Exercise goal:
Below are records; count the lines that hold the string "else" and give only the count.

Records supplied:
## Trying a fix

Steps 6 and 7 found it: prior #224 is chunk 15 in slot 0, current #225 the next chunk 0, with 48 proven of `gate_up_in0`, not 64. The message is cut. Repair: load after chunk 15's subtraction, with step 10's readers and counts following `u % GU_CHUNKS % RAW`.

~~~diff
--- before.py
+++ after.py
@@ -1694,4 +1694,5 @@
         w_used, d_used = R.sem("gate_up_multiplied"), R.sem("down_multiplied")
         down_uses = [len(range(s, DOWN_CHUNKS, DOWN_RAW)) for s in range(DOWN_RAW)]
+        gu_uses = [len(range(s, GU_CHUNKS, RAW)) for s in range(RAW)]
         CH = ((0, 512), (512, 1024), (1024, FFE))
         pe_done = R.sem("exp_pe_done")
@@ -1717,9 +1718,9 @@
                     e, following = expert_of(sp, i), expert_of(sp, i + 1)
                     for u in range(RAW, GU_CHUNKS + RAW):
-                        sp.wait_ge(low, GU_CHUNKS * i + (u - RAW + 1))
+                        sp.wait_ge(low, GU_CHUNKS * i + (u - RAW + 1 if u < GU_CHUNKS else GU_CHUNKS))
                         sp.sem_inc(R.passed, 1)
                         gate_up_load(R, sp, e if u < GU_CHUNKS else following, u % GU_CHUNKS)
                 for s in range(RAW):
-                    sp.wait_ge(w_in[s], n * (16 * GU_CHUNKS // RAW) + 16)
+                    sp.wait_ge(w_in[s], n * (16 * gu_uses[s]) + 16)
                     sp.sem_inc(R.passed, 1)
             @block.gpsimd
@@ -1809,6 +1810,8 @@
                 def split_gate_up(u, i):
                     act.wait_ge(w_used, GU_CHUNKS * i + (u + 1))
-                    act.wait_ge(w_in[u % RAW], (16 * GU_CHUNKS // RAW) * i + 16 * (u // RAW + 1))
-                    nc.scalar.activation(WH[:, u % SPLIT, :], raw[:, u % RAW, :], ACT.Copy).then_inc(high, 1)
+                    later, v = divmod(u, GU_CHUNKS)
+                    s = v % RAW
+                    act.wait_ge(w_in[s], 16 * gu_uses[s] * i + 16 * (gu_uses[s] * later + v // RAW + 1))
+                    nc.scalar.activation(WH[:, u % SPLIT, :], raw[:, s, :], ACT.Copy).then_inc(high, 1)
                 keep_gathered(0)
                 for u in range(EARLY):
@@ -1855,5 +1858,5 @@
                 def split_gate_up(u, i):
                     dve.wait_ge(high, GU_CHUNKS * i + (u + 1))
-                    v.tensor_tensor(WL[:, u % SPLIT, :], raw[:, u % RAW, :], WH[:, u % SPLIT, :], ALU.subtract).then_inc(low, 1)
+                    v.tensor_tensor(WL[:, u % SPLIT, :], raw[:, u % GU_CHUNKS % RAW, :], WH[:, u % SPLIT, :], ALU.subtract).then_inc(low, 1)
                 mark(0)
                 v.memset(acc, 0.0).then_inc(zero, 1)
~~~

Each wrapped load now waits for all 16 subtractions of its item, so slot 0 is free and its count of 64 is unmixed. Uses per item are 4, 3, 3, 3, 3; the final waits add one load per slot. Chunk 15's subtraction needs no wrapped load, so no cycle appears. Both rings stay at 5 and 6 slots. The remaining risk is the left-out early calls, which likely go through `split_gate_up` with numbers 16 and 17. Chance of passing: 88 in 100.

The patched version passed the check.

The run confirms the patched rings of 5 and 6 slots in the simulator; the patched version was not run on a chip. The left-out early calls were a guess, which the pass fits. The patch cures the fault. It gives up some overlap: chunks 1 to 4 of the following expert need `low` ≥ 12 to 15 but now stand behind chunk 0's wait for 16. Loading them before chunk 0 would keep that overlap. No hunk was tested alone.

Solution:
2